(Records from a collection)
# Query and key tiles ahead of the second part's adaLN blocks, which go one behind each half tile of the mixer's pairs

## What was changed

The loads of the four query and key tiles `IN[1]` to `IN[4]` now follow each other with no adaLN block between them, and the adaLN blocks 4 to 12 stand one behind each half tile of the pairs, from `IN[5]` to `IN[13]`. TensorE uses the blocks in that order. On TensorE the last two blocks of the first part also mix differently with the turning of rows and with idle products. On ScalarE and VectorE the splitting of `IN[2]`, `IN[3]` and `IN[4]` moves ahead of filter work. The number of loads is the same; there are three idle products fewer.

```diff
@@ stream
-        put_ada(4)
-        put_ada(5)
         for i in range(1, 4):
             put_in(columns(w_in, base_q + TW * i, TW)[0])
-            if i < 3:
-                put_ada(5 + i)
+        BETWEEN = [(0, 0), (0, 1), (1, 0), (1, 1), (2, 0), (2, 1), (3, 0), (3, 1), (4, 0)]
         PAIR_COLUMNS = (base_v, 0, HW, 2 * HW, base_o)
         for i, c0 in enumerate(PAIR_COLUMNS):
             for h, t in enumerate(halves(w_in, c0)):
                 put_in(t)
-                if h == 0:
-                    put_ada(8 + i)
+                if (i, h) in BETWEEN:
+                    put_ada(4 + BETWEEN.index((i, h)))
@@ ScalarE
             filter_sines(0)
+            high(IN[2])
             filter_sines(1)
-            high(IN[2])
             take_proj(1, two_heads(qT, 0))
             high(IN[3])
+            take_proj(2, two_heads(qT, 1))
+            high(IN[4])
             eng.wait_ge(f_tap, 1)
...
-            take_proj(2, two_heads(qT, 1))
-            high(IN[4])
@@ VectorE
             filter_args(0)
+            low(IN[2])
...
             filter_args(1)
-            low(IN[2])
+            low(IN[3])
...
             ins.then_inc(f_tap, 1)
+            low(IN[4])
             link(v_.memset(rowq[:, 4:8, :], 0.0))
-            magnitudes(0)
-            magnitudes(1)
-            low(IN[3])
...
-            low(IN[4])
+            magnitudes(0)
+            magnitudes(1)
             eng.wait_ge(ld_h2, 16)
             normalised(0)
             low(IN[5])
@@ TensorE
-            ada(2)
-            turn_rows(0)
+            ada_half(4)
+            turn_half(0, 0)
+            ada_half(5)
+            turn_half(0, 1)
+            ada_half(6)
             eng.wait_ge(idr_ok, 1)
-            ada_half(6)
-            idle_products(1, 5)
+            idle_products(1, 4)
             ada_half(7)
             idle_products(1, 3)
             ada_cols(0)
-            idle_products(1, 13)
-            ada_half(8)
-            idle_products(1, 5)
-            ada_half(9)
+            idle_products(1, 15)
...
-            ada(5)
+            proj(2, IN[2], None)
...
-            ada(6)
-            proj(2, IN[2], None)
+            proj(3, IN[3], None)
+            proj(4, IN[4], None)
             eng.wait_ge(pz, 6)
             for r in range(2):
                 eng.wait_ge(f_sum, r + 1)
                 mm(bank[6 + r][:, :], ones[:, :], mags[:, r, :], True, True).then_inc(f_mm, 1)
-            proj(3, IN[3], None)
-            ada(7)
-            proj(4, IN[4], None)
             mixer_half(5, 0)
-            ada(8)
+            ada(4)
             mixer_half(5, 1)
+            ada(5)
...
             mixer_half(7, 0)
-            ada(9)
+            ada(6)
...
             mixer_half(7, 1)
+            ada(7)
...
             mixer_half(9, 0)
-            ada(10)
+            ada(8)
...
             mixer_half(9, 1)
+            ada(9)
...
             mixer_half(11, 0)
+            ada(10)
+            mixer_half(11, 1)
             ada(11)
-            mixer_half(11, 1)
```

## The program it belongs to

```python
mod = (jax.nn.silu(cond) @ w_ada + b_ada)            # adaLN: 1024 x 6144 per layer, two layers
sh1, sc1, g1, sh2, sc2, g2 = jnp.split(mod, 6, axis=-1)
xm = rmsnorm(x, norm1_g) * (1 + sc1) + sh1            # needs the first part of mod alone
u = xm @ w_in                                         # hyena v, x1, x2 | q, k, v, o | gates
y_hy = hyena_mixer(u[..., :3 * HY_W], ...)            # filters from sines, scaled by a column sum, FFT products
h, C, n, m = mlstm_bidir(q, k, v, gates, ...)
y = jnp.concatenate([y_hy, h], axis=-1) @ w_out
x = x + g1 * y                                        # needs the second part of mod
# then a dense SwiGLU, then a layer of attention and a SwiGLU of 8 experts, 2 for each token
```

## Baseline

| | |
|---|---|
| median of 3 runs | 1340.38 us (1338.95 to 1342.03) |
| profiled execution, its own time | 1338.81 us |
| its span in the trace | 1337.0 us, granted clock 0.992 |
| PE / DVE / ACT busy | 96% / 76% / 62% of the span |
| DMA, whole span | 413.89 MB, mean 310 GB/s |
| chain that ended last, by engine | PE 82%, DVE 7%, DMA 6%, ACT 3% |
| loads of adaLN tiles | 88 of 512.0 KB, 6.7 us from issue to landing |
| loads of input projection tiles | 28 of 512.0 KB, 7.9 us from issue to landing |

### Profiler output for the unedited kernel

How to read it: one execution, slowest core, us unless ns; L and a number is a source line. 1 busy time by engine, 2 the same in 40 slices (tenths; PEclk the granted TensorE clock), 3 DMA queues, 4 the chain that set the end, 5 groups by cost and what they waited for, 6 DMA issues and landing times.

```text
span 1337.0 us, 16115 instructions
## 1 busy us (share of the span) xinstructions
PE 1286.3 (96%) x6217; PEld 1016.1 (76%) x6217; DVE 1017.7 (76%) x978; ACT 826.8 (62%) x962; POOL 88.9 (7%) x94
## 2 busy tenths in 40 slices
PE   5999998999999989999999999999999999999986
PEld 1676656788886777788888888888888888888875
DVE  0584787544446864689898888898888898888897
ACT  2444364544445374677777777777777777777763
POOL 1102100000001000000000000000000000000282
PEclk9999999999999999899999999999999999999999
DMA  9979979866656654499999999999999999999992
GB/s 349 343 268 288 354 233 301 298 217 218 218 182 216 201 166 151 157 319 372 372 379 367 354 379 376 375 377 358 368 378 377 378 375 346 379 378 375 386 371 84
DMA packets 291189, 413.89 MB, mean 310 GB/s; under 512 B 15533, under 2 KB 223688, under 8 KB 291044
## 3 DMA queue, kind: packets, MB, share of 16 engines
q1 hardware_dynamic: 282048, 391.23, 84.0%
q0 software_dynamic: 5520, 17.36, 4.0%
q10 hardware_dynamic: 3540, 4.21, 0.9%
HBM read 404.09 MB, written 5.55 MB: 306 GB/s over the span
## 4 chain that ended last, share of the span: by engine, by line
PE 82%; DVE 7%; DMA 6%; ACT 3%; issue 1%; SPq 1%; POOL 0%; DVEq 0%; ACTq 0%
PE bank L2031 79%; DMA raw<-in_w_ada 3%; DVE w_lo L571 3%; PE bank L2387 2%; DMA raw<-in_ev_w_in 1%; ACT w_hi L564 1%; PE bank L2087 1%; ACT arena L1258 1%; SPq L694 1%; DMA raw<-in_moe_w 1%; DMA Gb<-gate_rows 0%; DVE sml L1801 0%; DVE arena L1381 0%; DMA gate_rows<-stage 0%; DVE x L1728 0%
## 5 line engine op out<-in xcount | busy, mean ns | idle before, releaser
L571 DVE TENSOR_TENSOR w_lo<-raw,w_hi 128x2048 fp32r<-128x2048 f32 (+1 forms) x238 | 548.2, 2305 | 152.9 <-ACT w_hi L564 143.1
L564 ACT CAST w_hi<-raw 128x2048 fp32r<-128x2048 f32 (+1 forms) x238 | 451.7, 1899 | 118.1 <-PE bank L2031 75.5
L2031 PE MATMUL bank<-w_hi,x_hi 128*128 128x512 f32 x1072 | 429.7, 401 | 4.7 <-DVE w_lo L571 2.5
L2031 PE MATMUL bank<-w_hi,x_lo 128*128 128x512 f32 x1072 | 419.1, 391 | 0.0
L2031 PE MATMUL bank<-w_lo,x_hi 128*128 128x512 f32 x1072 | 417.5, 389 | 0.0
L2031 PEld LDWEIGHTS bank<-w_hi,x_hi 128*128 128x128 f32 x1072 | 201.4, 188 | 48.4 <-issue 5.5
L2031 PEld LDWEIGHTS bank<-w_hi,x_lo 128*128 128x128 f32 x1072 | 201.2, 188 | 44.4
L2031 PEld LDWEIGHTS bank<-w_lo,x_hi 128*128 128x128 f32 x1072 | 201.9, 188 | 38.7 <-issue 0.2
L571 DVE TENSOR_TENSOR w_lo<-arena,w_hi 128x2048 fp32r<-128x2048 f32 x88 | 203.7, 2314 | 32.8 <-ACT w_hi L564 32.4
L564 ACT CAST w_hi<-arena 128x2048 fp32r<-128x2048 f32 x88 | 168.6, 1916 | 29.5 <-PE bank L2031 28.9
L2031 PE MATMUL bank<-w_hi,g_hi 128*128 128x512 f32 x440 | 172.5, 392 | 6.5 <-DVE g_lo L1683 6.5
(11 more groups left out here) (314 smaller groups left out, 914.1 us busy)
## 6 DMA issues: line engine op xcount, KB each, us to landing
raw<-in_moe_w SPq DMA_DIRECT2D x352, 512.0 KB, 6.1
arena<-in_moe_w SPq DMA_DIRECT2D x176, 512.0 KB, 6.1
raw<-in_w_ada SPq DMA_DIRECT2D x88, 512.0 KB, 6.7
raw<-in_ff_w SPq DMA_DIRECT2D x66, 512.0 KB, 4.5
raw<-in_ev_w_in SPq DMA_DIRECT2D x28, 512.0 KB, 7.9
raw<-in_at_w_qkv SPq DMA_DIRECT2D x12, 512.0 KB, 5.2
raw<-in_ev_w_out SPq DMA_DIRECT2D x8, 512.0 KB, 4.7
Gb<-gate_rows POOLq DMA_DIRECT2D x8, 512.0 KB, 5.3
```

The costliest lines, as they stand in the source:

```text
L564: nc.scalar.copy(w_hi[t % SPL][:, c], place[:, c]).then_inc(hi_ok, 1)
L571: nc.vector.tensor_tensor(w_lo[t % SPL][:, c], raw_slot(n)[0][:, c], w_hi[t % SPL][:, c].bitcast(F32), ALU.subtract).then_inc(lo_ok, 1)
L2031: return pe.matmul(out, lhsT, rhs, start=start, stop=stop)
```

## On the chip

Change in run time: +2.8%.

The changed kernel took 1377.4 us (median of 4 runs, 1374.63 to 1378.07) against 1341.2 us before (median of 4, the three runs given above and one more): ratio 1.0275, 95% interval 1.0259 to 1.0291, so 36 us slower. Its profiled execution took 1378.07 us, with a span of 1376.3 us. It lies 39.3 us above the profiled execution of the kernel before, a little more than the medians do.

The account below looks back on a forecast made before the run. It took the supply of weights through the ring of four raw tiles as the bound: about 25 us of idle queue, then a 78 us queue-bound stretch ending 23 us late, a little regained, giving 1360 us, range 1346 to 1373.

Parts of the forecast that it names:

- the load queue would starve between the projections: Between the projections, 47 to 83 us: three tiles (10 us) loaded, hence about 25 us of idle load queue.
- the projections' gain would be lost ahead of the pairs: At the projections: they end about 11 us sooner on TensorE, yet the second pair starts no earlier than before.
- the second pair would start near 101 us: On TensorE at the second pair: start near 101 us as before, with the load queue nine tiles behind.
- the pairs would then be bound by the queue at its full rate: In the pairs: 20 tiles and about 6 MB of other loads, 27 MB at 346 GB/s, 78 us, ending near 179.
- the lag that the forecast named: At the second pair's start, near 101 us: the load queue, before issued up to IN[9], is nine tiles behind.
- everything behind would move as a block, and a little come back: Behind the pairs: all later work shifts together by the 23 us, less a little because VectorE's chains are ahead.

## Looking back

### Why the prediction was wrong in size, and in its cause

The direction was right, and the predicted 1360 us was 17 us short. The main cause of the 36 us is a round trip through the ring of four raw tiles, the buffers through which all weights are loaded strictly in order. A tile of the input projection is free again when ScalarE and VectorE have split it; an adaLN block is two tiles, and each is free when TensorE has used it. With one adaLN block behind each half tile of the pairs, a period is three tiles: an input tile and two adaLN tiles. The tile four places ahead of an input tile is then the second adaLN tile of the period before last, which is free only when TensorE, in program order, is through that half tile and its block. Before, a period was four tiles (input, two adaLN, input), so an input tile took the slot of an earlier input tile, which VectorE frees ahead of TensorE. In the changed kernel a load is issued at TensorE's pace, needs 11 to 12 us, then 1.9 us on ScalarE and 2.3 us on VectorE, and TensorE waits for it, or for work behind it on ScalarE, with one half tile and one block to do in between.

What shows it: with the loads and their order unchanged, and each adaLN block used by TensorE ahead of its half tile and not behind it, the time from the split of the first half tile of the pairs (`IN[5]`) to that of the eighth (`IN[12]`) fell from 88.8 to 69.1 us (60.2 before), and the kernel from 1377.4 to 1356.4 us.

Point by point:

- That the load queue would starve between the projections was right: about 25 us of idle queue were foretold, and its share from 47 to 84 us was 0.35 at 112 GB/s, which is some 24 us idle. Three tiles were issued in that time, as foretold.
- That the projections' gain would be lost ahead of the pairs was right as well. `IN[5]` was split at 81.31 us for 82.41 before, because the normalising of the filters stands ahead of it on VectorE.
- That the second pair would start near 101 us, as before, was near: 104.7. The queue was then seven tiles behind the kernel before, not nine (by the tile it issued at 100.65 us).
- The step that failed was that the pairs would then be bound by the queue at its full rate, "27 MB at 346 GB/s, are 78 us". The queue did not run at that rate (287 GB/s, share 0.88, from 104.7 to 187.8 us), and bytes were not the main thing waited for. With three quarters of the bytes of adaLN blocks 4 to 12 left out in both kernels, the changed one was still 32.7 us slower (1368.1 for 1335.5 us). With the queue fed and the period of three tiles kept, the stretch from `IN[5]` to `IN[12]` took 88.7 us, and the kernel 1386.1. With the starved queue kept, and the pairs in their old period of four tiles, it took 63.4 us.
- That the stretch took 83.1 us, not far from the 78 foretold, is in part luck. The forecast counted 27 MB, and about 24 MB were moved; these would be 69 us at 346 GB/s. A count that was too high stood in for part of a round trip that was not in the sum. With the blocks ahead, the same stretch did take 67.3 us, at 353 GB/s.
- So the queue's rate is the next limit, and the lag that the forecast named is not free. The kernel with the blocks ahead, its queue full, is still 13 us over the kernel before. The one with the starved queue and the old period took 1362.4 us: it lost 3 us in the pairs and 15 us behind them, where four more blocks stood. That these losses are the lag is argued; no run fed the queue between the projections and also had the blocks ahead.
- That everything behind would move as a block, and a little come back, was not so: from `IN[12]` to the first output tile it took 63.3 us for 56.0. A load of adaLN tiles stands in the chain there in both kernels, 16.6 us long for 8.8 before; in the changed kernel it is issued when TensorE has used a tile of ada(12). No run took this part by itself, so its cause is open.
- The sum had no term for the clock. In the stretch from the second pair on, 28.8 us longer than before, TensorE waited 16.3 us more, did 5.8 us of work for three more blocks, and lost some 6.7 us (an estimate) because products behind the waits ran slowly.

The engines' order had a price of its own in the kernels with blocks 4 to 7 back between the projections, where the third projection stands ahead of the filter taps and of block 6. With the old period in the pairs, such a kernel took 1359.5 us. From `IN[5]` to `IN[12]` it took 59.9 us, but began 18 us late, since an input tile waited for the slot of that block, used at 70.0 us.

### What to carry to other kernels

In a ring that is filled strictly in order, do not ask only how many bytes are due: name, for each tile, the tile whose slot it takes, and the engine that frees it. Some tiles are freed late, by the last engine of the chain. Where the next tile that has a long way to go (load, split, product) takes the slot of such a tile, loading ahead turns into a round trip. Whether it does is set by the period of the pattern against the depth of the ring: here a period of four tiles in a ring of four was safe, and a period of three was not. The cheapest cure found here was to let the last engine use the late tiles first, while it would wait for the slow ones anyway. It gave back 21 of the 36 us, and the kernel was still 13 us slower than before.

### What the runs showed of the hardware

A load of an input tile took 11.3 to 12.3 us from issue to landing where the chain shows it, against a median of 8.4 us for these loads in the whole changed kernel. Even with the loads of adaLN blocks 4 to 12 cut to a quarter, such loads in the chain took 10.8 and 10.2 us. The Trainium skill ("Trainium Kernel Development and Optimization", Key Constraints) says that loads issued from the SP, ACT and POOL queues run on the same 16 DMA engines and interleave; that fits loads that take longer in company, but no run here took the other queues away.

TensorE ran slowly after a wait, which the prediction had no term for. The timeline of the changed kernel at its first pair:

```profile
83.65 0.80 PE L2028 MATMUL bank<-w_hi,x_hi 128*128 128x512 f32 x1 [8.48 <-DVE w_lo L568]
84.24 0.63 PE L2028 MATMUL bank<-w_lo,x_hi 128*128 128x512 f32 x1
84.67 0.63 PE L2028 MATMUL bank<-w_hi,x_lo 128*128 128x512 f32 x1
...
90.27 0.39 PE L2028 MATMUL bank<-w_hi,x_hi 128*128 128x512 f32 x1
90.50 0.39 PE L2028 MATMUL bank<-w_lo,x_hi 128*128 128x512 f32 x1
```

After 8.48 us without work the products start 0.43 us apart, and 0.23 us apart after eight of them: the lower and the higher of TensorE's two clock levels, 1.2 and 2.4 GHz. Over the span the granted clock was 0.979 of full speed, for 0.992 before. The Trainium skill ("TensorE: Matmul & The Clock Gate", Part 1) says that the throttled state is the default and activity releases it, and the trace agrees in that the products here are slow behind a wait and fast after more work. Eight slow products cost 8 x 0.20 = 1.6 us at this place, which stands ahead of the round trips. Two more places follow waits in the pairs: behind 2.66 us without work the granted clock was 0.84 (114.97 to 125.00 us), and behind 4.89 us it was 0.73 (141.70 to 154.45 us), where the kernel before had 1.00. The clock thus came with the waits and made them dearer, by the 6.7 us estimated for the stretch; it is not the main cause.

- **Your objective**:
Only the lines from the top of the data through the line that contains "## What was changed" should be quoted, exactly as they stand.

- **Task output**:
# Query and key tiles ahead of the second part's adaLN blocks, which go one behind each half tile of the mixer's pairs

## What was changed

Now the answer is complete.